* Input records
****

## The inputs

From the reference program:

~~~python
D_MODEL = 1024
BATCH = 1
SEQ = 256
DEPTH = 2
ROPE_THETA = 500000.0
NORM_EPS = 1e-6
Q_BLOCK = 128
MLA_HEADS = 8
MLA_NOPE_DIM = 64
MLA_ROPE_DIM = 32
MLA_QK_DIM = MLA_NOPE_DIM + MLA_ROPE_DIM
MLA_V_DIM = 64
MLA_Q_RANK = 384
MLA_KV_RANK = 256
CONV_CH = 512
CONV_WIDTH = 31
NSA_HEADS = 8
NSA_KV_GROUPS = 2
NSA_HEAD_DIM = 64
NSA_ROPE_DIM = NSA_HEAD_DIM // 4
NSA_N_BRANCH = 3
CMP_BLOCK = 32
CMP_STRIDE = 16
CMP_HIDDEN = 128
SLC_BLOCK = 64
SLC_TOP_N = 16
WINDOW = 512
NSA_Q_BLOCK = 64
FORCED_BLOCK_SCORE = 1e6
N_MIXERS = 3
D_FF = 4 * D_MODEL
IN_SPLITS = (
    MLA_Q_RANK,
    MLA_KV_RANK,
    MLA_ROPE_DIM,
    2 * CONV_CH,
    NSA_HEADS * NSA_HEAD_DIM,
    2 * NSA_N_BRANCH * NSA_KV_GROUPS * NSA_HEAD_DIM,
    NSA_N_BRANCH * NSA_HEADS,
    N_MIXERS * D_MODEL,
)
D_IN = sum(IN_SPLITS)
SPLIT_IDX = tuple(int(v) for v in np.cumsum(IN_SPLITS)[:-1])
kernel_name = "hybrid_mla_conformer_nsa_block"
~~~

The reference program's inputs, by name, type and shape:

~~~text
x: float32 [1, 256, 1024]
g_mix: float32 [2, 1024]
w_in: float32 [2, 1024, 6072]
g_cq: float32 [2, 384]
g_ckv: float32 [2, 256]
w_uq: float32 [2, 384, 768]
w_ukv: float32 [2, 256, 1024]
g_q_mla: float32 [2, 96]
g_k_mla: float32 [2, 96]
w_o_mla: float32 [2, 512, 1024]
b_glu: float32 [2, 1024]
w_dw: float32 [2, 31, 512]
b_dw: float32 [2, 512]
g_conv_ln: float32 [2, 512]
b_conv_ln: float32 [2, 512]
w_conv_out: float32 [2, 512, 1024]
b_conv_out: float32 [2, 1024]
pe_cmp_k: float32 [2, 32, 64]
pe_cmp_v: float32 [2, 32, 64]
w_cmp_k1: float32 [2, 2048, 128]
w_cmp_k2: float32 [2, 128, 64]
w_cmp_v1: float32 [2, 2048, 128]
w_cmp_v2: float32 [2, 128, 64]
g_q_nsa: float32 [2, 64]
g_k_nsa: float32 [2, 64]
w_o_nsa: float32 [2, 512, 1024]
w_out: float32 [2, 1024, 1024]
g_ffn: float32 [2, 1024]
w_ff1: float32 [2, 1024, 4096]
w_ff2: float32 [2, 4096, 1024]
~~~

****

* About this exercise
The lines to copy are those in the listing that contain the word "reference".

* Written response
From the reference program:
The reference program's inputs, by name, type and shape:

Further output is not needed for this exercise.